Recorded data:

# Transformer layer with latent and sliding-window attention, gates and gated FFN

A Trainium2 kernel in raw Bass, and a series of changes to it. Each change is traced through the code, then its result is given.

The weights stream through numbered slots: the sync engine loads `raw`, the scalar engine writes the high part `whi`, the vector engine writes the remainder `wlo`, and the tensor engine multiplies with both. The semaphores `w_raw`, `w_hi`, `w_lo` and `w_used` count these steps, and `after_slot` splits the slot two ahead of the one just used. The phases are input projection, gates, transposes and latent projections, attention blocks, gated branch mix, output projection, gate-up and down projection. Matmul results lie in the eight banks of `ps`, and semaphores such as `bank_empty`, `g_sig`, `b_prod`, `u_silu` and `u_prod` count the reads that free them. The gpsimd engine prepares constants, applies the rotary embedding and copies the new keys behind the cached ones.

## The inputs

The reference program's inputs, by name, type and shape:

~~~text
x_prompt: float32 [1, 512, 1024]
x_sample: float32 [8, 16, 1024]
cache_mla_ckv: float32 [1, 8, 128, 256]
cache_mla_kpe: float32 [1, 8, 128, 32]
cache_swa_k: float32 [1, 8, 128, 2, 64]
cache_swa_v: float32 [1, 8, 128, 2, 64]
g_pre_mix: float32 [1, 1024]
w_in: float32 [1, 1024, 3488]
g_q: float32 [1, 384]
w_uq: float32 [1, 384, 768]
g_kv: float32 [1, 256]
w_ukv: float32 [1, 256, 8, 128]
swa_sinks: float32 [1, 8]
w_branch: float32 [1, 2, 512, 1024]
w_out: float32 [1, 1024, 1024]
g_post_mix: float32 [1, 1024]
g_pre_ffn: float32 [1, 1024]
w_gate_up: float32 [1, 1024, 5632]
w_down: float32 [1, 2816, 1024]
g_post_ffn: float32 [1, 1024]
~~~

Goal of the exercise:
Through the last line of the entries above, beginning at the line containing "cache_swa_k: float32 [1, 8, 128, 2, 64]", transcribe each line exactly, both ends included and nothing more.

Task response:
cache_swa_k: float32 [1, 8, 128, 2, 64]
cache_swa_v: float32 [1, 8, 128, 2, 64]
g_pre_mix: float32 [1, 1024]
w_in: float32 [1, 1024, 3488]
g_q: float32 [1, 384]
w_uq: float32 [1, 384, 768]
g_kv: float32 [1, 256]
w_ukv: float32 [1, 256, 8, 128]
swa_sinks: float32 [1, 8]
w_branch: float32 [1, 2, 512, 1024]
w_out: float32 [1, 1024, 1024]
g_post_mix: float32 [1, 1024]
g_pre_ffn: float32 [1, 1024]
w_gate_up: float32 [1, 1024, 5632]
w_down: float32 [1, 2816, 1024]
g_post_ffn: float32 [1, 1024]
~~~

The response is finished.